Start of DATASET EXTRACT

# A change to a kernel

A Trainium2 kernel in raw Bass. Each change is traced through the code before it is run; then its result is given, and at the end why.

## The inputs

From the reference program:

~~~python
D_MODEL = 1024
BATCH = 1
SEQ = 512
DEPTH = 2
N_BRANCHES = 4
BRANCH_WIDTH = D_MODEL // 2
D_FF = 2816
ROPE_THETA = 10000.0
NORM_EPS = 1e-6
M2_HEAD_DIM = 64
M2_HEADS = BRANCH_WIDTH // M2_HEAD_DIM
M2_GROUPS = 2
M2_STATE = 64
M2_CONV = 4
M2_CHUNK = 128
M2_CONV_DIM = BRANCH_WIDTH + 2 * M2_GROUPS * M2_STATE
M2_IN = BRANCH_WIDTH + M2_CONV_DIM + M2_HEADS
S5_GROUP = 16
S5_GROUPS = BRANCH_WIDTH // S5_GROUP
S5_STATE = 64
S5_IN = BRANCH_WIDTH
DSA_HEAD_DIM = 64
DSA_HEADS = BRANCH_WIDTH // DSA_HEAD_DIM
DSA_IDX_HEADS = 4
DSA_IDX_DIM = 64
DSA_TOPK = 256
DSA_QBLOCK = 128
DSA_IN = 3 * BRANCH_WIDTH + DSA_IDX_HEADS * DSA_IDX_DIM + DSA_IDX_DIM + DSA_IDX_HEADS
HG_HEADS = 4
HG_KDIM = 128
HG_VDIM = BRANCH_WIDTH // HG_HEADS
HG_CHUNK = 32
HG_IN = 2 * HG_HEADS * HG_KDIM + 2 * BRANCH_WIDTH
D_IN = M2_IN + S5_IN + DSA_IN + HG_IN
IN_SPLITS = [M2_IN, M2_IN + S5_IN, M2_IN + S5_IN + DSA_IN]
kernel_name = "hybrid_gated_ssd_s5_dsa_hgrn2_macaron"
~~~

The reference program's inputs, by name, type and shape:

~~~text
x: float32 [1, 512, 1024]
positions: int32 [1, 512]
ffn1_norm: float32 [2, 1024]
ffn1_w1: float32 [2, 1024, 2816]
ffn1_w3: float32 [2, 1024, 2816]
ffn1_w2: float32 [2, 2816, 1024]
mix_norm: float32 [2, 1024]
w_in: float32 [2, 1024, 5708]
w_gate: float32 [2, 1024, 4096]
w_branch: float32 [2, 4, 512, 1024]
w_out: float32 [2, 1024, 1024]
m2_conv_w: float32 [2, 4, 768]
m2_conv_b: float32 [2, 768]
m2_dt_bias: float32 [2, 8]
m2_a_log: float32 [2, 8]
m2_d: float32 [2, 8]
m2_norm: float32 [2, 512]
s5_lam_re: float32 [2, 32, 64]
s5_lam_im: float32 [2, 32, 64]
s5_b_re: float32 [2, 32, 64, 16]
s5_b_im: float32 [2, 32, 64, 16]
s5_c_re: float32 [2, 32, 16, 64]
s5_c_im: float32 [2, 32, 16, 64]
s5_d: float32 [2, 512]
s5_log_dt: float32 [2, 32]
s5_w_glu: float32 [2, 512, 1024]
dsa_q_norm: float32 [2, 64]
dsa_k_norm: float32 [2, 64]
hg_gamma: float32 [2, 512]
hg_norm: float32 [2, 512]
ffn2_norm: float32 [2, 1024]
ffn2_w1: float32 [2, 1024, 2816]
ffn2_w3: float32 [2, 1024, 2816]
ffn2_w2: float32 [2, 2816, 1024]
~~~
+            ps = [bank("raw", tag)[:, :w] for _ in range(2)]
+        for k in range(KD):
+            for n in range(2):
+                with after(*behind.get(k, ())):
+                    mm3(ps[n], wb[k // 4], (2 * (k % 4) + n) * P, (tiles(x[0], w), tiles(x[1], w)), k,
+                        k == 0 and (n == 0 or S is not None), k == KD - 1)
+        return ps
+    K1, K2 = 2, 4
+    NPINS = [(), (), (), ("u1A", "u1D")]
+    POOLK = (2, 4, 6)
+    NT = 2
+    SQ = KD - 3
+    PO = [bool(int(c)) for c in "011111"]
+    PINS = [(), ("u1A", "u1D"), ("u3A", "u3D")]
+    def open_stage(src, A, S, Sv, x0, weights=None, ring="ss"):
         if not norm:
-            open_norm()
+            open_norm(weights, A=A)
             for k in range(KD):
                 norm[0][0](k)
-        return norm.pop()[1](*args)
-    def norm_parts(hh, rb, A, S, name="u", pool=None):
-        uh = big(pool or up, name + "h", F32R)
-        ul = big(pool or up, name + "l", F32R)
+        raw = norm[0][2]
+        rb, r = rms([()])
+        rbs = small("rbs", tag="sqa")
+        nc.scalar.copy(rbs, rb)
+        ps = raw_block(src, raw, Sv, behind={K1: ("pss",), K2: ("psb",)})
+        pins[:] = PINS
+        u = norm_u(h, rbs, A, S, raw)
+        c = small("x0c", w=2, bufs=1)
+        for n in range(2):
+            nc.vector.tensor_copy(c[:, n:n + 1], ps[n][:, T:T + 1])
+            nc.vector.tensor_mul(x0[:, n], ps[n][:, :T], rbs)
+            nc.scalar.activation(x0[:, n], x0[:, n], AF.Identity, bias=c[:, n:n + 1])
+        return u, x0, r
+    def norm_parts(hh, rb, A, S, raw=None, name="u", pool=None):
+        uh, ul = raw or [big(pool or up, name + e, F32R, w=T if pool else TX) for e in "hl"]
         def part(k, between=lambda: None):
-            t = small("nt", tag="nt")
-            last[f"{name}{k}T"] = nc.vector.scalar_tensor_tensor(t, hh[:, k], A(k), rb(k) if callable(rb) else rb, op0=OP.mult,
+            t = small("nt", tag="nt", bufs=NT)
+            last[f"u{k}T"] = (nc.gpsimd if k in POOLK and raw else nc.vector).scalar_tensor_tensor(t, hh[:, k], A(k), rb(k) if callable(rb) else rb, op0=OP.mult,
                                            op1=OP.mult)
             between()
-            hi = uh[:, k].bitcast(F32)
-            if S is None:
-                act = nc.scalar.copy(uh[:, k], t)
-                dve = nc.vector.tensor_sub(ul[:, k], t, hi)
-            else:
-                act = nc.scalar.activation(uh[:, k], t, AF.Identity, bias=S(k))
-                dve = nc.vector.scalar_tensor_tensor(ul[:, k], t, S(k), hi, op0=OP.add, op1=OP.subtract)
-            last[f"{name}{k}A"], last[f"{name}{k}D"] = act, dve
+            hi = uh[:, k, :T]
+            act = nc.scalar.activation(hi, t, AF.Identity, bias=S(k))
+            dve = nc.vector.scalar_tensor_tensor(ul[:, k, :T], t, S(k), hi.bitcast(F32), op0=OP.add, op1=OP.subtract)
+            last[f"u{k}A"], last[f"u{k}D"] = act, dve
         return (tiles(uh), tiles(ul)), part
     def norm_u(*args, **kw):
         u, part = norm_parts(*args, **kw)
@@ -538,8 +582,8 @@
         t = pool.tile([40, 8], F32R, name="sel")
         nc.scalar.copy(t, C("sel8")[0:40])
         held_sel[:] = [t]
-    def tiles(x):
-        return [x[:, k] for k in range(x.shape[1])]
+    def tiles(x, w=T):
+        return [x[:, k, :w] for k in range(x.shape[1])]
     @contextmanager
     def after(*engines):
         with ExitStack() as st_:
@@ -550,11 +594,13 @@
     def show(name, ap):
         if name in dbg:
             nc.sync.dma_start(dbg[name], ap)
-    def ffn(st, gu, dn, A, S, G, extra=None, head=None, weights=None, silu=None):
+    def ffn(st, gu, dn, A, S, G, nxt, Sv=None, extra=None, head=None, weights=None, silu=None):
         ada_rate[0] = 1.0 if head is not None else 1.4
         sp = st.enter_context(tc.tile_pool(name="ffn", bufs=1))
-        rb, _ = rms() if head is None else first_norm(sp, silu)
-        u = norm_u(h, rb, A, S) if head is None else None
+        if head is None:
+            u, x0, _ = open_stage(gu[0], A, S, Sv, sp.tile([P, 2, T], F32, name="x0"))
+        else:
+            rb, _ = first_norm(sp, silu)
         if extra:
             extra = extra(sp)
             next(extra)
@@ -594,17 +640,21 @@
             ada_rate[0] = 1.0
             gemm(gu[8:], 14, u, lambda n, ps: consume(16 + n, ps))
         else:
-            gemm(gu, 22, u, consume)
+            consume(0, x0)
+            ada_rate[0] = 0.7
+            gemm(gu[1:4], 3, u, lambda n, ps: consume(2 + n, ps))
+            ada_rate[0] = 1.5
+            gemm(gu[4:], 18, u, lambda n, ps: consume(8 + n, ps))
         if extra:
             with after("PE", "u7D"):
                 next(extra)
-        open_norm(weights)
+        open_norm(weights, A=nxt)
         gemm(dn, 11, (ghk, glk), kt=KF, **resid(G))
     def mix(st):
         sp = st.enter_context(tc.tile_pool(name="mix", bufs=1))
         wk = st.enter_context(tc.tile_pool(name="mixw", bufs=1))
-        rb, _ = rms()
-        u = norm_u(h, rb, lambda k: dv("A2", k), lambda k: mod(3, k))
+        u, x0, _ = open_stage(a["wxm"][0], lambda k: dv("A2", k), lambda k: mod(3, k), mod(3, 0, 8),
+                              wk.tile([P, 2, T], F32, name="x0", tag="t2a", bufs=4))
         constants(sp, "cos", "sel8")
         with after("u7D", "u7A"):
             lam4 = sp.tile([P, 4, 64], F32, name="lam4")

End of DATASET EXTRACT
Start of DATASET EXTRACT

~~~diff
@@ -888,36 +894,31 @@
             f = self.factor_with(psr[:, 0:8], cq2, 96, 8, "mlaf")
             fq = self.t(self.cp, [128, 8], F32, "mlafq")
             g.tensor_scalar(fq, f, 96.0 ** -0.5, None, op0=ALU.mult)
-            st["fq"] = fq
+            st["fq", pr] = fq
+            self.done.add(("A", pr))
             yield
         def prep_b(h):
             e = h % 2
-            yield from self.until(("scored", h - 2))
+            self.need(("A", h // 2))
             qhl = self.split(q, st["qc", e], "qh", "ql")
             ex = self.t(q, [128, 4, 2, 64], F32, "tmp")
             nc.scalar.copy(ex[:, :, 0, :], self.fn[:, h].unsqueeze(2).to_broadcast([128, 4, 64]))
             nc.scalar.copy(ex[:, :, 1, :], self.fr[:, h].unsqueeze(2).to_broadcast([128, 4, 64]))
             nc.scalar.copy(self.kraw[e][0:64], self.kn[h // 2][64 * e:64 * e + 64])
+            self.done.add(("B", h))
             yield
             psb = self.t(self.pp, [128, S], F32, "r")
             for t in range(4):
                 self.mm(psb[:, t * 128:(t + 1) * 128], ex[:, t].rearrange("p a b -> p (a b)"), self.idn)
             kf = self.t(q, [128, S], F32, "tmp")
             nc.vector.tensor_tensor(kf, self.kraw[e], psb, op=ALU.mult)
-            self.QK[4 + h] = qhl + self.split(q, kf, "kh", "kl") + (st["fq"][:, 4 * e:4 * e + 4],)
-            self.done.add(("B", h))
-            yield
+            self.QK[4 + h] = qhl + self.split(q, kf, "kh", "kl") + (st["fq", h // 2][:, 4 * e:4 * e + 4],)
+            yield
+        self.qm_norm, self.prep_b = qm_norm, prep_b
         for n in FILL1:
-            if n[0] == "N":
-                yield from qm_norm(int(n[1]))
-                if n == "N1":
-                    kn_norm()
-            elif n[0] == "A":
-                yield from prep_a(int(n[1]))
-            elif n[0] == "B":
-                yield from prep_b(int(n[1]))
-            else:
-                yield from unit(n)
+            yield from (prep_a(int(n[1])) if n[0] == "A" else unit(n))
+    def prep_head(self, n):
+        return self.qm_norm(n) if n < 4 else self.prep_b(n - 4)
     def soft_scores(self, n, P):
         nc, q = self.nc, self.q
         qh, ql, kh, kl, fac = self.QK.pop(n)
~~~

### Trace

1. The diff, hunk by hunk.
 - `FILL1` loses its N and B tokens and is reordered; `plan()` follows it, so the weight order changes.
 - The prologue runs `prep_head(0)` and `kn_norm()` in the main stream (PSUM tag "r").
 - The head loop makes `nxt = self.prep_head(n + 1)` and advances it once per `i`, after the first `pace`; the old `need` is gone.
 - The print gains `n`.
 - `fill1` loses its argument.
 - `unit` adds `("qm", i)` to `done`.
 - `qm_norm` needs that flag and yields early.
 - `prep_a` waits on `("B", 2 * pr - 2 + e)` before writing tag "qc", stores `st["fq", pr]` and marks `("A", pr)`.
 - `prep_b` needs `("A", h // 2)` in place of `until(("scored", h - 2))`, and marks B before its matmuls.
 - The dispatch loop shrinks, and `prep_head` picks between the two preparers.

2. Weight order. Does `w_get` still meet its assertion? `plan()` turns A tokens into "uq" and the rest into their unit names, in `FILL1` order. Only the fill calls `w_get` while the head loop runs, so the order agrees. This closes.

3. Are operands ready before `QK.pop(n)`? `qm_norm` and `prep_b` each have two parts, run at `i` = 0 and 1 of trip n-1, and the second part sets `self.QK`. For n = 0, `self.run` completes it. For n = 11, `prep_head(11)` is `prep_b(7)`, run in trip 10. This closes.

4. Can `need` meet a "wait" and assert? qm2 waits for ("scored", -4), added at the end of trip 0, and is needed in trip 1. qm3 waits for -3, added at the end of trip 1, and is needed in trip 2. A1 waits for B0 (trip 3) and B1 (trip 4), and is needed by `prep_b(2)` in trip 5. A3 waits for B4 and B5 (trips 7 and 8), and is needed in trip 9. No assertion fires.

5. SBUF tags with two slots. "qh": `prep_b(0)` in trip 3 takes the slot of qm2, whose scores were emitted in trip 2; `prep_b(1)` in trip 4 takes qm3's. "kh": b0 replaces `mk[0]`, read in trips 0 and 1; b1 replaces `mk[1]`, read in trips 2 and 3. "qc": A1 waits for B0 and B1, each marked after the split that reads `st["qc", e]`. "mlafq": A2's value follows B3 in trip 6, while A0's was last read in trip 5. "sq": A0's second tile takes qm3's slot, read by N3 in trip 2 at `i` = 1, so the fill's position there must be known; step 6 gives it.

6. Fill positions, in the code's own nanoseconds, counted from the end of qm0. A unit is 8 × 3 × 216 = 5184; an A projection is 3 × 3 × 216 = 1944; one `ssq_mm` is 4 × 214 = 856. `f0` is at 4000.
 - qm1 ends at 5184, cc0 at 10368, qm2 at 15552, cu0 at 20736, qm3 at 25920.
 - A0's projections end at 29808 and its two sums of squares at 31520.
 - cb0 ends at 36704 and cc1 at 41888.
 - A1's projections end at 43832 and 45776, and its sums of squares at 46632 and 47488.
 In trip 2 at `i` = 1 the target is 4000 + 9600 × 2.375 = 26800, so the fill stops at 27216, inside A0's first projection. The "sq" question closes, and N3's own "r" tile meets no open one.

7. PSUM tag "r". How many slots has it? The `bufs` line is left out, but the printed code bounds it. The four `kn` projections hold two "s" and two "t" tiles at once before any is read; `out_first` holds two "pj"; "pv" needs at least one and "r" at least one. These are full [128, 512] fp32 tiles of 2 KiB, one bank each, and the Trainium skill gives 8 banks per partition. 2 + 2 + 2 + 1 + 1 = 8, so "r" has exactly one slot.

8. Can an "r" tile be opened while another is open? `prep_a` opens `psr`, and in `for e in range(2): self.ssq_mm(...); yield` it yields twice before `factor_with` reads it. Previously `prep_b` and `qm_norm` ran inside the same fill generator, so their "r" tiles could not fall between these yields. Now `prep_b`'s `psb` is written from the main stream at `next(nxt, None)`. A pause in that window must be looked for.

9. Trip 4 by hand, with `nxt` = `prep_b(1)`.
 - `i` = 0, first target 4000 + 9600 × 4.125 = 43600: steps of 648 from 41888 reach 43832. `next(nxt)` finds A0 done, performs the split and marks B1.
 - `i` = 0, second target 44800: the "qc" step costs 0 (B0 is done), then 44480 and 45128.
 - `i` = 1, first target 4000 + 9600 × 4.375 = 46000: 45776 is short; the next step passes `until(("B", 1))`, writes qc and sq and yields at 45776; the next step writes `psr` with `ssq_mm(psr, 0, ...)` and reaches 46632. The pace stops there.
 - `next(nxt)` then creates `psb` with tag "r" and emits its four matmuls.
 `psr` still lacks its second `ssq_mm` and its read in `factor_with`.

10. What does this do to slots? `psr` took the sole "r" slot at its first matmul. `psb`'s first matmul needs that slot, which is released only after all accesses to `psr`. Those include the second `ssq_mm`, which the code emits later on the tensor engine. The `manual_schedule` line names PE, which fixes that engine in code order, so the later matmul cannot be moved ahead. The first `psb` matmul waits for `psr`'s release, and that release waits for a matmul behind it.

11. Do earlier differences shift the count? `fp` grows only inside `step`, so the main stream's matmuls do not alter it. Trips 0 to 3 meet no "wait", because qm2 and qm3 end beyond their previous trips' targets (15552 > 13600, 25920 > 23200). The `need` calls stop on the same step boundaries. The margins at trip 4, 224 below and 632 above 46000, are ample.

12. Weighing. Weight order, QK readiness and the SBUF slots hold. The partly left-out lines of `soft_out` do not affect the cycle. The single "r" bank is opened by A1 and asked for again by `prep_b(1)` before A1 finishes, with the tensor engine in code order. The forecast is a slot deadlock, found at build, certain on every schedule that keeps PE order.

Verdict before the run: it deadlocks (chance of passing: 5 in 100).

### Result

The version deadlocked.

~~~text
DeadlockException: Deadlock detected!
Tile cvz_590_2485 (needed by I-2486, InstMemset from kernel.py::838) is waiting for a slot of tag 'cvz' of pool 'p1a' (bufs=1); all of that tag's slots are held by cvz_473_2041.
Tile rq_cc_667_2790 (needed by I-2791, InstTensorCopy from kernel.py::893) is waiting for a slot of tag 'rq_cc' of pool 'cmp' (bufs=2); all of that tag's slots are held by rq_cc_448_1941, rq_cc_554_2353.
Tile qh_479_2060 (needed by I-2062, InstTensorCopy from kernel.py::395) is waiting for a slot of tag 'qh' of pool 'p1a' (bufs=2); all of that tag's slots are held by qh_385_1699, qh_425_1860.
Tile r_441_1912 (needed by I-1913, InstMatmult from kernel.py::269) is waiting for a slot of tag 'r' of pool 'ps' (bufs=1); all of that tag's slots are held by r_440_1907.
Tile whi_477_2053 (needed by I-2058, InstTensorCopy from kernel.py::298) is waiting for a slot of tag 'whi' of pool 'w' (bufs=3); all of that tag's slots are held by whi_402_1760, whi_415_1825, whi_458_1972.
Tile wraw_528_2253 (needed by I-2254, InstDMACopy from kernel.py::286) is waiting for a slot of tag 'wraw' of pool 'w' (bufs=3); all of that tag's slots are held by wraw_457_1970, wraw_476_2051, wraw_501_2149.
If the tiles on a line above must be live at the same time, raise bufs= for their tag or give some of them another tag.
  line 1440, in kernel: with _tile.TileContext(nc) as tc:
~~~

End of DATASET EXTRACT

Repeat, exactly as they stand above, the lines from the line with "No assertion fires." to the line with "no open one.", both lines included.

4. Can `need` meet a "wait" and assert? qm2 waits for ("scored", -4), added at the end of trip 0, and is needed in trip 1. qm3 waits for -3, added at the end of trip 1, and is needed in trip 2. A1 waits for B0 (trip 3) and B1 (trip 4), and is needed by `prep_b(2)` in trip 5. A3 waits for B4 and B5 (trips 7 and 8), and is needed in trip 9. No assertion fires.

5. SBUF tags with two slots. "qh": `prep_b(0)` in trip 3 takes the slot of qm2, whose scores were emitted in trip 2; `prep_b(1)` in trip 4 takes qm3's. "kh": b0 replaces `mk[0]`, read in trips 0 and 1; b1 replaces `mk[1]`, read in trips 2 and 3. "qc": A1 waits for B0 and B1, each marked after the split that reads `st["qc", e]`. "mlafq": A2's value follows B3 in trip 6, while A0's was last read in trip 5. "sq": A0's second tile takes qm3's slot, read by N3 in trip 2 at `i` = 1, so the fill's position there must be known; step 6 gives it.

6. Fill positions, in the code's own nanoseconds, counted from the end of qm0. A unit is 8 × 3 × 216 = 5184; an A projection is 3 × 3 × 216 = 1944; one `ssq_mm` is 4 × 214 = 856. `f0` is at 4000.
 - qm1 ends at 5184, cc0 at 10368, qm2 at 15552, cu0 at 20736, qm3 at 25920.
 - A0's projections end at 29808 and its two sums of squares at 31520.
 - cb0 ends at 36704 and cc1 at 41888.
 - A1's projections end at 43832 and 45776, and its sums of squares at 46632 and 47488.
 In trip 2 at `i` = 1 the target is 4000 + 9600 × 2.375 = 26800, so the fill stops at 27216, inside A0's first projection. The "sq" question closes, and N3's own "r" tile meets no open one.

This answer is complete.